§ **DATASET EXCERPTS**
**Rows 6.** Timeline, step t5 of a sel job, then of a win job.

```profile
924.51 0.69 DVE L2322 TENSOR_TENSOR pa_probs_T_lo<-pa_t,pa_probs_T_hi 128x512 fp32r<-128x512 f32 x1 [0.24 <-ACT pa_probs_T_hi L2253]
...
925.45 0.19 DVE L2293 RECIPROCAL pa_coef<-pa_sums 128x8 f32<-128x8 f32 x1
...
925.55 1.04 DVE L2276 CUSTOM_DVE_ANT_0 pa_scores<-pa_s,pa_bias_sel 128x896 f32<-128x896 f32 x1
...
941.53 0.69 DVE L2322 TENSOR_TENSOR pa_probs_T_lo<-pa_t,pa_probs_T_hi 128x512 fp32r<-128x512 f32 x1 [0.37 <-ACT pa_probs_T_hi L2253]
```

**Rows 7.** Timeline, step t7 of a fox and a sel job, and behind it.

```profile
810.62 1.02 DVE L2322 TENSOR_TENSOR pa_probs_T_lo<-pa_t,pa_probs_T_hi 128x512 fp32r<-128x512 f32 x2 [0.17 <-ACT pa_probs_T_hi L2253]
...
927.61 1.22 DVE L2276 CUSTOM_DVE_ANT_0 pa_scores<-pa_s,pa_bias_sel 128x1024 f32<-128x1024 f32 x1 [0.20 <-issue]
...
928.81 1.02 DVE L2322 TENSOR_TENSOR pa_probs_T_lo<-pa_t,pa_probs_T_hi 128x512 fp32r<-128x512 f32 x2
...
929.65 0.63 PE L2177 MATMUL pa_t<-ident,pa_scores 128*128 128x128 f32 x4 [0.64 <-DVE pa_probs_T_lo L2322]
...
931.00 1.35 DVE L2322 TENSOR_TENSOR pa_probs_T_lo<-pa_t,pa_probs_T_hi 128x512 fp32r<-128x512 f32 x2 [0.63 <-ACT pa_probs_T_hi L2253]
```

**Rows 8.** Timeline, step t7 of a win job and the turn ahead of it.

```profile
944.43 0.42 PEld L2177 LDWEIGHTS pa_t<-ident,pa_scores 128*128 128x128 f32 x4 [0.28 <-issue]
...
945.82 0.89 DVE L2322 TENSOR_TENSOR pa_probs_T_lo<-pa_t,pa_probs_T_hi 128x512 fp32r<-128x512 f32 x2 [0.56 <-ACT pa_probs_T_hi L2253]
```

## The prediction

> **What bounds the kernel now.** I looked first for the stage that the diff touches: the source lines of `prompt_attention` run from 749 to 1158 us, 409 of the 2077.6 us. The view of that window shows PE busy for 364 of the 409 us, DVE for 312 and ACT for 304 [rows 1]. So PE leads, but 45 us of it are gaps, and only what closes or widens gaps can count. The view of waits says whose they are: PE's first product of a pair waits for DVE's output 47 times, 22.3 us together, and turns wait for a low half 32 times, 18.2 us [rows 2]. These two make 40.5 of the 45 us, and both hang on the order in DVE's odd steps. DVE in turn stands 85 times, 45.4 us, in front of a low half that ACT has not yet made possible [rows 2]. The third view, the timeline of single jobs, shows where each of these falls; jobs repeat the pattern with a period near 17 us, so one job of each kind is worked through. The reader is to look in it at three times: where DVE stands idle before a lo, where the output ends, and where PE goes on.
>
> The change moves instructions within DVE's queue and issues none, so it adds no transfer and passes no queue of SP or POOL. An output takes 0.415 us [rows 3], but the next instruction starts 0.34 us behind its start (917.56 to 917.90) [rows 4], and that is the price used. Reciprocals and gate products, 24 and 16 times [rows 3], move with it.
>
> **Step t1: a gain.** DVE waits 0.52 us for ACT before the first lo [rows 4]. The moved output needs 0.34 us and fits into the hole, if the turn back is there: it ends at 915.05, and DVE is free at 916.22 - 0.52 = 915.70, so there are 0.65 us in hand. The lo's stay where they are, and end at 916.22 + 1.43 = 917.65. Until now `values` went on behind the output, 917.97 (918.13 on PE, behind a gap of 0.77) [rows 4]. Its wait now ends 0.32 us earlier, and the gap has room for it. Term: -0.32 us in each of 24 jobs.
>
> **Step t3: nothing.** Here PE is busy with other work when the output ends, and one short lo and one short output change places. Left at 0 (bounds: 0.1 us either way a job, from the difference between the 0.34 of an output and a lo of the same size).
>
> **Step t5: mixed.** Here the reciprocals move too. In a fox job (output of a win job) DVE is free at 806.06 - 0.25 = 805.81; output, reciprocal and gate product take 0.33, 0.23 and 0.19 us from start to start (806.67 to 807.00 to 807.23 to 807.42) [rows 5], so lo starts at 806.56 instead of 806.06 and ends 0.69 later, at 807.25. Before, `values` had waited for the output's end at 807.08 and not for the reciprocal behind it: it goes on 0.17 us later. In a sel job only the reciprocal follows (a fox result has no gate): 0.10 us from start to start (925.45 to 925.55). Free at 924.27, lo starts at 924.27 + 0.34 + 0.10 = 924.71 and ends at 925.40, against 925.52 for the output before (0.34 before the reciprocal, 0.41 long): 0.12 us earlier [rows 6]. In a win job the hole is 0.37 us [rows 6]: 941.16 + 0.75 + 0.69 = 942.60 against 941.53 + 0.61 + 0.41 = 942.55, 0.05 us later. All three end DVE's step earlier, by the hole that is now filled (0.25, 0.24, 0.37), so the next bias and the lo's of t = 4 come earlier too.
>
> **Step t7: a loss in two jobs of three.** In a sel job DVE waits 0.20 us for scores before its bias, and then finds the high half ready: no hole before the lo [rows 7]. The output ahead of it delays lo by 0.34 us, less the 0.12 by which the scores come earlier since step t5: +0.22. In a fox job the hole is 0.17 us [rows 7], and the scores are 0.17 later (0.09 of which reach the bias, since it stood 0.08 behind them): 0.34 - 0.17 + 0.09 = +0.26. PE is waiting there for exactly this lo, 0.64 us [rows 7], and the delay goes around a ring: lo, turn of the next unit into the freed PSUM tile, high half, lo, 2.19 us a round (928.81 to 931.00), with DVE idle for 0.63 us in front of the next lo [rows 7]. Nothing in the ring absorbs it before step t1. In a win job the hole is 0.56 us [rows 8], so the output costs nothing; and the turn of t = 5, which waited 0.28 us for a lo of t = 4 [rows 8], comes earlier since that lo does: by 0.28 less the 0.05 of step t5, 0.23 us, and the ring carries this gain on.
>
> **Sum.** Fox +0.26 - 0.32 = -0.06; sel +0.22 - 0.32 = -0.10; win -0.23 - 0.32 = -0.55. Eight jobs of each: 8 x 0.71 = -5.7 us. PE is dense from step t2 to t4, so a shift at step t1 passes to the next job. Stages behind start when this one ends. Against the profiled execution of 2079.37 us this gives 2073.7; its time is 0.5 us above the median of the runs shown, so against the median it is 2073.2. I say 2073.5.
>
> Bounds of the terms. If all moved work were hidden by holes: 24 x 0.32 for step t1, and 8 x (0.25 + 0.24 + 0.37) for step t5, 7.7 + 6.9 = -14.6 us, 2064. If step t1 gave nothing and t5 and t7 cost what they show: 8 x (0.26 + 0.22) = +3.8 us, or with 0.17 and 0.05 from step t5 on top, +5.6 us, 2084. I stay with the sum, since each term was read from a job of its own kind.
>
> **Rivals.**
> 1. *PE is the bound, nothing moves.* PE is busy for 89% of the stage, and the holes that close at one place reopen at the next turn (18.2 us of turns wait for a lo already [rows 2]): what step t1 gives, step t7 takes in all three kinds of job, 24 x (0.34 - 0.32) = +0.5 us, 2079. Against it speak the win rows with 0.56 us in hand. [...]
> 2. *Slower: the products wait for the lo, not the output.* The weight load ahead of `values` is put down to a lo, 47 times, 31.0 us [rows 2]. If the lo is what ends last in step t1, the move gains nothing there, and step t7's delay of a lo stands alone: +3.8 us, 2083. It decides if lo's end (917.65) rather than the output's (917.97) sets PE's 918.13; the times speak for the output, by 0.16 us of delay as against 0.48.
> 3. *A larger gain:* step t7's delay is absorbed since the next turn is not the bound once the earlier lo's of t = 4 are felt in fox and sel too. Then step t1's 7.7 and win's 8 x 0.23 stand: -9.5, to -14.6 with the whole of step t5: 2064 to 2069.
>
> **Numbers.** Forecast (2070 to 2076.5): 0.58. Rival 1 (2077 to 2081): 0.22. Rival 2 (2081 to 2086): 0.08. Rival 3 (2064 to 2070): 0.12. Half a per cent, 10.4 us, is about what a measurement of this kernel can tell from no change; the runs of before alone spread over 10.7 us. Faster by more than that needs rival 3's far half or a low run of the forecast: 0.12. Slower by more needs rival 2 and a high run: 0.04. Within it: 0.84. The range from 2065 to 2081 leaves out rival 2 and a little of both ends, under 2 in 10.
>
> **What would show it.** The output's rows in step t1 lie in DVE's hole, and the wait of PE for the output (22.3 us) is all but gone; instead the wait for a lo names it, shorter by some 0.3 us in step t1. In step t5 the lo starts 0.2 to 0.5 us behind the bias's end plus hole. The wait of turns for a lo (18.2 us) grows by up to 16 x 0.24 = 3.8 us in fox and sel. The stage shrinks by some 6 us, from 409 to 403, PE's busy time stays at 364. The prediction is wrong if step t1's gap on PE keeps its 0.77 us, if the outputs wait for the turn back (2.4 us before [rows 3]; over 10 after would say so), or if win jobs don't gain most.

§ **WORK TO BE COMPLETED**
Which of the lines above carry the string "alone"? Pick them out and copy them.

§ **ANSWER BOX**
> 2. *Slower: the products wait for the lo, not the output.* The weight load ahead of `values` is put down to a lo, 47 times, 31.0 us [rows 2]. If the lo is what ends last in step t1, the move gains nothing there, and step t7's delay of a lo stands alone: +3.8 us, 2083. It decides if lo's end (917.65) rather than the output's (917.97) sets PE's 918.13; the times speak for the output, by 0.16 us of delay as against 0.48.
> **Numbers.** Forecast (2070 to 2076.5): 0.58. Rival 1 (2077 to 2081): 0.22. Rival 2 (2081 to 2086): 0.08. Rival 3 (2064 to 2070): 0.12. Half a per cent, 10.4 us, is about what a measurement of this kernel can tell from no change; the runs of before alone spread over 10.7 us. Faster by more than that needs rival 3's far half or a low run of the forecast: 0.12. Slower by more needs rival 2 and a high run: 0.04. Within it: 0.84. The range from 2065 to 2081 leaves out rival 2 and a little of both ends, under 2 in 10.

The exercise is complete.